(Excerpts from a dataset)
____________
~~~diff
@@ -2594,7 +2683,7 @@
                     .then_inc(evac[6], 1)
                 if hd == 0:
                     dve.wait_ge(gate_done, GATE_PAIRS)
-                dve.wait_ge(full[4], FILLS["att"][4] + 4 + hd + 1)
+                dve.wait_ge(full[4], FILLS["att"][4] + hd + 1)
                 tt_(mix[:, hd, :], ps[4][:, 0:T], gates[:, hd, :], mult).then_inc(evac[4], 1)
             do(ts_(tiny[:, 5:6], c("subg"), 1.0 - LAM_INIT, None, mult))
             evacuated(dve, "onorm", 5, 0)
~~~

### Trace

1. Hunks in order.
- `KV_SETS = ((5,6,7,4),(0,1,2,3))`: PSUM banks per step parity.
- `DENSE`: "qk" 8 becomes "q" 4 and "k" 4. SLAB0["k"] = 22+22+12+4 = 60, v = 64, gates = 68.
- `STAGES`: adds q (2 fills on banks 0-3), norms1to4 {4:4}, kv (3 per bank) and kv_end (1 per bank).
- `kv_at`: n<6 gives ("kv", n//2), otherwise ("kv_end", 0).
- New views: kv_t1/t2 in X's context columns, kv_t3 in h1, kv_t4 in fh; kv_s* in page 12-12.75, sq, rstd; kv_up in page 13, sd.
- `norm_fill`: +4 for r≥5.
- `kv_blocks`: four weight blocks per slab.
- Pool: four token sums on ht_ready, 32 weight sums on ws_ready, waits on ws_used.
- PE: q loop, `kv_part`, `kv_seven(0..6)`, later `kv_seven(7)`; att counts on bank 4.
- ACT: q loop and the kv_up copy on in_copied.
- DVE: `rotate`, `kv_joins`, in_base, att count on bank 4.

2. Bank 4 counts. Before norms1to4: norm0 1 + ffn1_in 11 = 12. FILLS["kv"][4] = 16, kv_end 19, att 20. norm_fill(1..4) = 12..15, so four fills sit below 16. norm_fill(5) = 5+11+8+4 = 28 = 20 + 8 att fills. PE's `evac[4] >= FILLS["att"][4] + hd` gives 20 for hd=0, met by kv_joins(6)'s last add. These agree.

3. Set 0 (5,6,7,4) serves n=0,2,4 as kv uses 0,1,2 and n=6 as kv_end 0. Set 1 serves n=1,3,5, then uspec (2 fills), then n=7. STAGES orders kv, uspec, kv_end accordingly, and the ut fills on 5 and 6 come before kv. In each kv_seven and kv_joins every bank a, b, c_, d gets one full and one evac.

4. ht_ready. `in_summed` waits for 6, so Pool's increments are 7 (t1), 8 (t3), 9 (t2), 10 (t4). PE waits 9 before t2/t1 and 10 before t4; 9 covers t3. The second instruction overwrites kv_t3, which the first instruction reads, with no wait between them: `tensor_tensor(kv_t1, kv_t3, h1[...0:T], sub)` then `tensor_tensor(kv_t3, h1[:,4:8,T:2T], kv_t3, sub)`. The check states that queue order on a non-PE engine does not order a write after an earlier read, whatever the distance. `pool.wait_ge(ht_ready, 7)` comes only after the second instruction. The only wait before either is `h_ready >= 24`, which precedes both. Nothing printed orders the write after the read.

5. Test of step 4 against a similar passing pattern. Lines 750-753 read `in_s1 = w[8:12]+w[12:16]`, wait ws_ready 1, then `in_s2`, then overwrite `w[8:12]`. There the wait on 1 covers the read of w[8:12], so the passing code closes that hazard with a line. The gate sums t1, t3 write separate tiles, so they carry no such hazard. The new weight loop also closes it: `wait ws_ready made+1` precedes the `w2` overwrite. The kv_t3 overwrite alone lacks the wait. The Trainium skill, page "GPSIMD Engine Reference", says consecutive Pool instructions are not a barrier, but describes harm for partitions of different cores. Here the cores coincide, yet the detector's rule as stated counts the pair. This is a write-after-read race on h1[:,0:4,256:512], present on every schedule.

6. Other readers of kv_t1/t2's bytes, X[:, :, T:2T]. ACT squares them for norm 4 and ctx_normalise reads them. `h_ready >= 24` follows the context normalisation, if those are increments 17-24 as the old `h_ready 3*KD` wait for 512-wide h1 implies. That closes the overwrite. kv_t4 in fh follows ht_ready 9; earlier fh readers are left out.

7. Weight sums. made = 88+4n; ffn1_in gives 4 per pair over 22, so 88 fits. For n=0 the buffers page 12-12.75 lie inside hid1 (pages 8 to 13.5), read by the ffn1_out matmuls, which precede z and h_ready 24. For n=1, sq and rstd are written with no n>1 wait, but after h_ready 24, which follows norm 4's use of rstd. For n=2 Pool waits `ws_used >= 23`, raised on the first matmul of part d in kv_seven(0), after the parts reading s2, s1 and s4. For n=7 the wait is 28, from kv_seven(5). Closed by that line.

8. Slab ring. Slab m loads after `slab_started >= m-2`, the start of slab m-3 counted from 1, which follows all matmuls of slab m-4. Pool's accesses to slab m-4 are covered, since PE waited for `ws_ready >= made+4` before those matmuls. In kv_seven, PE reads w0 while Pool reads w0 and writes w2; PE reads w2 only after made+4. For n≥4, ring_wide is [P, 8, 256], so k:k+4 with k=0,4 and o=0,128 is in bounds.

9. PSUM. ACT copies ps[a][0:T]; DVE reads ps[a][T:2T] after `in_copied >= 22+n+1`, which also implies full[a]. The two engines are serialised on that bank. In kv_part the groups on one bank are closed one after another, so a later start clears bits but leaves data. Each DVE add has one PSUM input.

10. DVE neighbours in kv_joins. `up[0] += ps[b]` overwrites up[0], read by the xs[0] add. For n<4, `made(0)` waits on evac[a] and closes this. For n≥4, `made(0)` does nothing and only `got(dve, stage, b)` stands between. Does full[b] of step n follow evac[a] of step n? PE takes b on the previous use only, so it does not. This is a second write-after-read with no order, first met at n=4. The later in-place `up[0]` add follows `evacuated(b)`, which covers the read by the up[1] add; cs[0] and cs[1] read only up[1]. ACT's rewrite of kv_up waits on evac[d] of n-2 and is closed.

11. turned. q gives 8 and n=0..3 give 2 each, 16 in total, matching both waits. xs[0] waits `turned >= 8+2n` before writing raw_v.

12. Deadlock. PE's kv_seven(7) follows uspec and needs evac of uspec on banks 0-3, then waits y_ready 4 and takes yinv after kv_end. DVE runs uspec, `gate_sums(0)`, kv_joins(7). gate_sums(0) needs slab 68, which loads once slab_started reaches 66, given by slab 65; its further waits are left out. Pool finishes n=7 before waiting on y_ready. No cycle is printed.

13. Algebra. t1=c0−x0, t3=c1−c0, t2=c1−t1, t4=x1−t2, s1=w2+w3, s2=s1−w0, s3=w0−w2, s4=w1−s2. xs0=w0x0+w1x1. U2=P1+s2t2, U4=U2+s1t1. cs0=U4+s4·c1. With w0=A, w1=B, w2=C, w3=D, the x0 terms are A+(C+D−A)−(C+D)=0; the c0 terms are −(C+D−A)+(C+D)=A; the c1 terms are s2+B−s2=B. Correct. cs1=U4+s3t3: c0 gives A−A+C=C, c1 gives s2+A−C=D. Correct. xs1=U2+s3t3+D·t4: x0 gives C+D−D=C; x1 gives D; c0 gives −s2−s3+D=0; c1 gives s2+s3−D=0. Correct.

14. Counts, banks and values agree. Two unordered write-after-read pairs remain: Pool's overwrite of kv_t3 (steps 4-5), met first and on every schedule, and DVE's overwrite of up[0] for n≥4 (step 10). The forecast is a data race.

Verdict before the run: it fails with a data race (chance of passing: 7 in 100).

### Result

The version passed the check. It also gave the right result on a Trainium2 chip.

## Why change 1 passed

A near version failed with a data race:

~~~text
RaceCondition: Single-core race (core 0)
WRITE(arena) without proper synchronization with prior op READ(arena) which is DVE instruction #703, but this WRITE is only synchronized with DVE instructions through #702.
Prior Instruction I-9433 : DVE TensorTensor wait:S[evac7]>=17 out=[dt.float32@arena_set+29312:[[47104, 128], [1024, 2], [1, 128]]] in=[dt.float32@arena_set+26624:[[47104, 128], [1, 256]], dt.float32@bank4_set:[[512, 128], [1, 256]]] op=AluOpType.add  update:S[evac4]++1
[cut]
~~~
____________
WHAT THE TASK REQUIRES: Look through the entries and return each line that has the word "context" in it.

RESULT OF THIS TASK:
- New views: kv_t1/t2 in X's context columns, kv_t3 in h1, kv_t4 in fh; kv_s* in page 12-12.75, sq, rstd; kv_up in page 13, sd.
6. Other readers of kv_t1/t2's bytes, X[:, :, T:2T]. ACT squares them for norm 4 and ctx_normalise reads them. `h_ready >= 24` follows the context normalisation, if those are increments 17-24 as the old `h_ready 3*KD` wait for 512-wide h1 implies. That closes the overwrite. kv_t4 in fh follows ht_ready 9; earlier fh readers are left out.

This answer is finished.